== Your assignment ==
Where the records below show the word "tiles" in a line, please copy that line.

━━ Provided information

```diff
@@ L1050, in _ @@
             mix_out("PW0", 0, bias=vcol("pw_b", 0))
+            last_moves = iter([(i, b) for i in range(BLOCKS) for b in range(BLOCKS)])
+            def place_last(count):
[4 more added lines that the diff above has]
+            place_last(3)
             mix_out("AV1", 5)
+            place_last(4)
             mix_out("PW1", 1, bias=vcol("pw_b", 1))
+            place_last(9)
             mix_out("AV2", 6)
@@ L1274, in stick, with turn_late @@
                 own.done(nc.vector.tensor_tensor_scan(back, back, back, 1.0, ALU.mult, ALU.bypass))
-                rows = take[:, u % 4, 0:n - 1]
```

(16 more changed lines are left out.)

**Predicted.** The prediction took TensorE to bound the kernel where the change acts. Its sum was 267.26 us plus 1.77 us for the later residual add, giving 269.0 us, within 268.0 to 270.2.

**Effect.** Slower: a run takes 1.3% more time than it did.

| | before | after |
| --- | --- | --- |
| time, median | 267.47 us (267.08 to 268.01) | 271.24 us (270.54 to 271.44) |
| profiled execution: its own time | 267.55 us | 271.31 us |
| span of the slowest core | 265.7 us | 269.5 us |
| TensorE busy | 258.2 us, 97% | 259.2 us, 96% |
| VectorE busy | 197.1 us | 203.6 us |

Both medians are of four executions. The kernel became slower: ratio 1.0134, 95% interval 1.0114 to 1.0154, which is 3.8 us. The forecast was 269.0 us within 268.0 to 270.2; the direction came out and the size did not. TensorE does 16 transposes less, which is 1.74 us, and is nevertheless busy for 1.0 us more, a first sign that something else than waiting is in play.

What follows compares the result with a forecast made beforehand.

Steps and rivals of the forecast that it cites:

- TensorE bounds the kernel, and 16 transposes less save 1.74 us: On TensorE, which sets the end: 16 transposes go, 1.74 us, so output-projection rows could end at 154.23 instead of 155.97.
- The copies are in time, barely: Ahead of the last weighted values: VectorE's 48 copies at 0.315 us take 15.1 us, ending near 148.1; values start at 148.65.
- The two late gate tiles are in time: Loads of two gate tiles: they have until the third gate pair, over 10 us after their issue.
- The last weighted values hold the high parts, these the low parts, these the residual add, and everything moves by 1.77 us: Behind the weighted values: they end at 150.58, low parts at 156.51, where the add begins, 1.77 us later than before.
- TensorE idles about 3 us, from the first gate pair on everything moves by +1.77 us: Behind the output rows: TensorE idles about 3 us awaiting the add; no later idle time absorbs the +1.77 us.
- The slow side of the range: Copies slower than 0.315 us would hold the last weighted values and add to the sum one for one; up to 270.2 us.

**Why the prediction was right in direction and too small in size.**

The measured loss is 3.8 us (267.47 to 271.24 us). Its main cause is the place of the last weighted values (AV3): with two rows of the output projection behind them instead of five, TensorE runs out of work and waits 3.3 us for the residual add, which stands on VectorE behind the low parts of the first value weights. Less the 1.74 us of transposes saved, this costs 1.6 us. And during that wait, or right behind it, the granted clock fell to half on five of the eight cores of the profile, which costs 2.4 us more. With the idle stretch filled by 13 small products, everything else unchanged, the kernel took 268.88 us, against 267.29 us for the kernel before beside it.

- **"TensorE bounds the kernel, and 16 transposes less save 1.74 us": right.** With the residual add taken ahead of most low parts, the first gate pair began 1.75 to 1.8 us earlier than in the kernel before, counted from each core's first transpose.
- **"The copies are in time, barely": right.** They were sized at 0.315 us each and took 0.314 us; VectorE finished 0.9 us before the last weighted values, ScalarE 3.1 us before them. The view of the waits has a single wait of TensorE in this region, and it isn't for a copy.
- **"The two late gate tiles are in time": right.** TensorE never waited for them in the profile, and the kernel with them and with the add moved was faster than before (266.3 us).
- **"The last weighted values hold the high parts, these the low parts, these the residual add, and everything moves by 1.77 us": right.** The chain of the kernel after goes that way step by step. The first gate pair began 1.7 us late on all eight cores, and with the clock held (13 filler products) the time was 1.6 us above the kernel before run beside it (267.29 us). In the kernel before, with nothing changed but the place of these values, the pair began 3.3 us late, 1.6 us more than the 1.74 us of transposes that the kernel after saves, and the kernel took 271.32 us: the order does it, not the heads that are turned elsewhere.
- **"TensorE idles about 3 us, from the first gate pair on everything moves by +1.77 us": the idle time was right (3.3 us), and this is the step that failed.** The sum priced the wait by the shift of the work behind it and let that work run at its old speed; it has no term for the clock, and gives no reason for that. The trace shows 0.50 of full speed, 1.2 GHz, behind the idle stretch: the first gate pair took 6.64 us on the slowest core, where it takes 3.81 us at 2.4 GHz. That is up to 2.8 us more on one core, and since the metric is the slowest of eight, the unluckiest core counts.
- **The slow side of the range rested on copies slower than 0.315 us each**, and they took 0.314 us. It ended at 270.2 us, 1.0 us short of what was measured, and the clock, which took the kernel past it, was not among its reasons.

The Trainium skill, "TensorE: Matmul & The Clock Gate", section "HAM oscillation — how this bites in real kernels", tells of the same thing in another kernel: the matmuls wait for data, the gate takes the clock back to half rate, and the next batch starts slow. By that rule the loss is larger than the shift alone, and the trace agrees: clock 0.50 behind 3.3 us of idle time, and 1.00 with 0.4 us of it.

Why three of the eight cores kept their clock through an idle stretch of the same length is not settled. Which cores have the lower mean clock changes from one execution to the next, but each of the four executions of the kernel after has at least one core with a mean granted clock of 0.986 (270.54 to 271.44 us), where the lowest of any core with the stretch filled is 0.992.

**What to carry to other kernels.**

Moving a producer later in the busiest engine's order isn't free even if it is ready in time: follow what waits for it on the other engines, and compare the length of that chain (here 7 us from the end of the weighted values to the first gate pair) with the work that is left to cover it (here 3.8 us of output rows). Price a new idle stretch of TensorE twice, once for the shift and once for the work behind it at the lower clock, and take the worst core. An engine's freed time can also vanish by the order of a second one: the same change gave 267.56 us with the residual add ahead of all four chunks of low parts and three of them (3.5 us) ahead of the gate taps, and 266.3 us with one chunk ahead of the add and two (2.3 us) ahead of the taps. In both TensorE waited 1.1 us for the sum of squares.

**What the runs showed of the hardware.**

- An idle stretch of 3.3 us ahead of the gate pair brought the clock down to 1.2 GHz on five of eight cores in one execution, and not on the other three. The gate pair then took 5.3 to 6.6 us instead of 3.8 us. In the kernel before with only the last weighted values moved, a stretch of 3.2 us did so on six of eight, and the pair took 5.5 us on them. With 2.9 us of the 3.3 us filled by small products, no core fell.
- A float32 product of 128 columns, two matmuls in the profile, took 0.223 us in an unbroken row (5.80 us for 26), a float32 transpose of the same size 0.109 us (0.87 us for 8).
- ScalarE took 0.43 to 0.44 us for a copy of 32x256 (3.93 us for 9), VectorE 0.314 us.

━━━━

== Solution ==
- The two late gate tiles are in time: Loads of two gate tiles: they have until the third gate pair, over 10 us after their issue.
- **"The two late gate tiles are in time": right.** TensorE never waited for them in the profile, and the kernel with them and with the add moved was faster than before (266.3 us).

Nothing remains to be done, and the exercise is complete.